Action item:
Only lines holding the word "small" are wanted from the records; copy all of them.

Extracted records:
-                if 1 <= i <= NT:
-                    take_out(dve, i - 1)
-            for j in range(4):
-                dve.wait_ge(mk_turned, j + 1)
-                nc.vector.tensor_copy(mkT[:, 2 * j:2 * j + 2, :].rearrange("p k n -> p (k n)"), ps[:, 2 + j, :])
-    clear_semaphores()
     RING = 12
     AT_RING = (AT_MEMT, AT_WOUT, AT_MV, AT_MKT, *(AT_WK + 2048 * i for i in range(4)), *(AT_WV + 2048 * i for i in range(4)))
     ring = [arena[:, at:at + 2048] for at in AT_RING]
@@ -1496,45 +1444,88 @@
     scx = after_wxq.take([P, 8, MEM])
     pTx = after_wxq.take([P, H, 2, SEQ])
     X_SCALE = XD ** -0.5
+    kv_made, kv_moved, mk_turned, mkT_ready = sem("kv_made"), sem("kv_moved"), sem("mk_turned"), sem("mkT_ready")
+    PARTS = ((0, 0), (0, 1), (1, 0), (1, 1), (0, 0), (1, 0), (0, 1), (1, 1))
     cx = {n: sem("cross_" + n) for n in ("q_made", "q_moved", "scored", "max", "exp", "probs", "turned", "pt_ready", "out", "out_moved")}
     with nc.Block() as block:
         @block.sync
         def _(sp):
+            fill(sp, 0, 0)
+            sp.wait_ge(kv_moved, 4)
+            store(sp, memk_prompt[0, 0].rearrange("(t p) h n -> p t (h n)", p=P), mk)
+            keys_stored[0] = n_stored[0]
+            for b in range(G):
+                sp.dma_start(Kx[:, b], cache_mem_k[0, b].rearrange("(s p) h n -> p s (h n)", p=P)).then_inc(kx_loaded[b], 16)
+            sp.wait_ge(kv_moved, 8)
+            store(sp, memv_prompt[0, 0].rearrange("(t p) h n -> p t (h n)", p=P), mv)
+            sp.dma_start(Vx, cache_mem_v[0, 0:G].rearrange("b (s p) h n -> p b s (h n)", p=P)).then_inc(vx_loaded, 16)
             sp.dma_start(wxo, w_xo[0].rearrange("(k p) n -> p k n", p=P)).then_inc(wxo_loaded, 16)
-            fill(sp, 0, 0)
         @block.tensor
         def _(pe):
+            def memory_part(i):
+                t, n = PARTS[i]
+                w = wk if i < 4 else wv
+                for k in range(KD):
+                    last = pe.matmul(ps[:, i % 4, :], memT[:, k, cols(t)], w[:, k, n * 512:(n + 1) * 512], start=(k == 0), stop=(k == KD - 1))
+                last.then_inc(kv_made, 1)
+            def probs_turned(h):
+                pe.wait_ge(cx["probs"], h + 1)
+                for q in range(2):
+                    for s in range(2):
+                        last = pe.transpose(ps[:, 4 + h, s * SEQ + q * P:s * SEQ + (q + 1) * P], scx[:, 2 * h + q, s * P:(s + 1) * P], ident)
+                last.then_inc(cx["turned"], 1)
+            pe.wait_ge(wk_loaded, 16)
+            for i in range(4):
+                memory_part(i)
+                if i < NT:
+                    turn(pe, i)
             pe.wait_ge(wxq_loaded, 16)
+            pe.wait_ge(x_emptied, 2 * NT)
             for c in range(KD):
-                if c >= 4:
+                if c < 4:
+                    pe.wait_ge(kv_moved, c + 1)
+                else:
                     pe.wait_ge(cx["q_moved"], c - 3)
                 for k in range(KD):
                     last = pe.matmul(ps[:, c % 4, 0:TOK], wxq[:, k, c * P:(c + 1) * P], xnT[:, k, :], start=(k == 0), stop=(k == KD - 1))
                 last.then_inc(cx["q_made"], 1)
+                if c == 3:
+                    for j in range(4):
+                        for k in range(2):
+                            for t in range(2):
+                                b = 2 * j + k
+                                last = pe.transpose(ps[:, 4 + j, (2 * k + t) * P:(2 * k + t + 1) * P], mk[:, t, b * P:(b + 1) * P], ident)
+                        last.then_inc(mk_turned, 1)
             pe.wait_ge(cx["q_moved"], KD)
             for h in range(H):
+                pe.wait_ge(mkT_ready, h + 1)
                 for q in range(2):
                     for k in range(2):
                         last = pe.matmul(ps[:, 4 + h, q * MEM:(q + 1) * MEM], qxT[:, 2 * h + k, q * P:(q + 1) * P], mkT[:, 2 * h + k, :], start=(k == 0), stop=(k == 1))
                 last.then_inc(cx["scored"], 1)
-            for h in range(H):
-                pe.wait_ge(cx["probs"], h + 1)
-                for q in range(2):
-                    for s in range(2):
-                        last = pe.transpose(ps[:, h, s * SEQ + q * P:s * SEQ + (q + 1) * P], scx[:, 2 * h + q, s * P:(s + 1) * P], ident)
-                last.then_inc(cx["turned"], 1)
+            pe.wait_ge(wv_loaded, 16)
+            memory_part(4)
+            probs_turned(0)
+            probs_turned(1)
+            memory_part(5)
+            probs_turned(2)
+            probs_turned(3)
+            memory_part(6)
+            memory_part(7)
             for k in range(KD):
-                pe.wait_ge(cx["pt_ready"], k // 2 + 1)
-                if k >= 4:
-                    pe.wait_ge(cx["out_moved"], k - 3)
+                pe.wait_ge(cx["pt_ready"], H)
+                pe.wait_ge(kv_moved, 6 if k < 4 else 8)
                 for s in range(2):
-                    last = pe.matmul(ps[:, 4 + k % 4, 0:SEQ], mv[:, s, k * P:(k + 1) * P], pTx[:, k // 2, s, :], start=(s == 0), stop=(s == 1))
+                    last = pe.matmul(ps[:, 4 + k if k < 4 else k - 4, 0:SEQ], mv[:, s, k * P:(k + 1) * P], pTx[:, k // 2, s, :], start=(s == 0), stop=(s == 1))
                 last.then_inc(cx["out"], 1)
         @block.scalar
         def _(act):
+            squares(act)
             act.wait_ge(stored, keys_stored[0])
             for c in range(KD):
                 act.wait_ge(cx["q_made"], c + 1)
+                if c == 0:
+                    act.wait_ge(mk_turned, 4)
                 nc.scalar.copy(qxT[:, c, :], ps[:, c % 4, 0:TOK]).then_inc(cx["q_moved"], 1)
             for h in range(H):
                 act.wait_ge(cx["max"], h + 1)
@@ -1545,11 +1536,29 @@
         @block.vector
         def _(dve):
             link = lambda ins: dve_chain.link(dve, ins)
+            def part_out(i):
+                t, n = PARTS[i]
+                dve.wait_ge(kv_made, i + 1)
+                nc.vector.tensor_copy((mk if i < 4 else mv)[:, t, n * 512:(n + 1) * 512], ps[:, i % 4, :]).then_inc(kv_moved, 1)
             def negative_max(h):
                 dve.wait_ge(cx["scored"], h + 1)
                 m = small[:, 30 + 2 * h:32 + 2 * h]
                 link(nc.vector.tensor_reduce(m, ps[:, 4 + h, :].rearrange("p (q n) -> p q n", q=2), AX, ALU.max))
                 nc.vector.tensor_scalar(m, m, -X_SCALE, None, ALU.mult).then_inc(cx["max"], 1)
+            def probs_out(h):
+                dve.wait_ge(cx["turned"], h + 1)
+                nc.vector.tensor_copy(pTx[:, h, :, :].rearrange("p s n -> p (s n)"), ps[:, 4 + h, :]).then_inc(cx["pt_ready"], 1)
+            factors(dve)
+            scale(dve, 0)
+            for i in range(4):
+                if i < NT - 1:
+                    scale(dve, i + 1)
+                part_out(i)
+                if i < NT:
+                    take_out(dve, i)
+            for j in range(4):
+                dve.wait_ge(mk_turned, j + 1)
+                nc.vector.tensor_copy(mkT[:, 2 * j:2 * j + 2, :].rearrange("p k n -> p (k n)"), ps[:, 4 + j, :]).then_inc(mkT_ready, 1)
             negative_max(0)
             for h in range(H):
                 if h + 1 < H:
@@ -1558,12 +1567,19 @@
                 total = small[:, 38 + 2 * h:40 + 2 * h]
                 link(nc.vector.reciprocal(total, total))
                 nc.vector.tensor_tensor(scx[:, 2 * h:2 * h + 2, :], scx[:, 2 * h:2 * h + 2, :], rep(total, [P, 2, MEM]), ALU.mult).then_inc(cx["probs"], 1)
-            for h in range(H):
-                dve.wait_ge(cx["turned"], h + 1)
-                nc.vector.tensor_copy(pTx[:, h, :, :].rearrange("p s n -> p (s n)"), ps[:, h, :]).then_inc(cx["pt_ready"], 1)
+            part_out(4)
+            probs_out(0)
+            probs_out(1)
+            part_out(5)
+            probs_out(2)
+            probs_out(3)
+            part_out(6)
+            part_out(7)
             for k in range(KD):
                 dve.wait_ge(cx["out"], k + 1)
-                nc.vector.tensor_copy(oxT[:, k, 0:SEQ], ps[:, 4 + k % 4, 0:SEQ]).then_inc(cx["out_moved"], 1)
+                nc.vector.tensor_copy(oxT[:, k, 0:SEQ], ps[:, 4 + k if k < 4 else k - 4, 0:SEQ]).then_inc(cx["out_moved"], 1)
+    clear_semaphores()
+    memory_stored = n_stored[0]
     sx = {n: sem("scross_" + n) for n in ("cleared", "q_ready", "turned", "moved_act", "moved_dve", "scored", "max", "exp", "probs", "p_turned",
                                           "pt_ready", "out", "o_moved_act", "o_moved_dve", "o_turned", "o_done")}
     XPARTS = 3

Answer to this exercise:
                 m = small[:, 30 + 2 * h:32 + 2 * h]
                 total = small[:, 38 + 2 * h:40 + 2 * h]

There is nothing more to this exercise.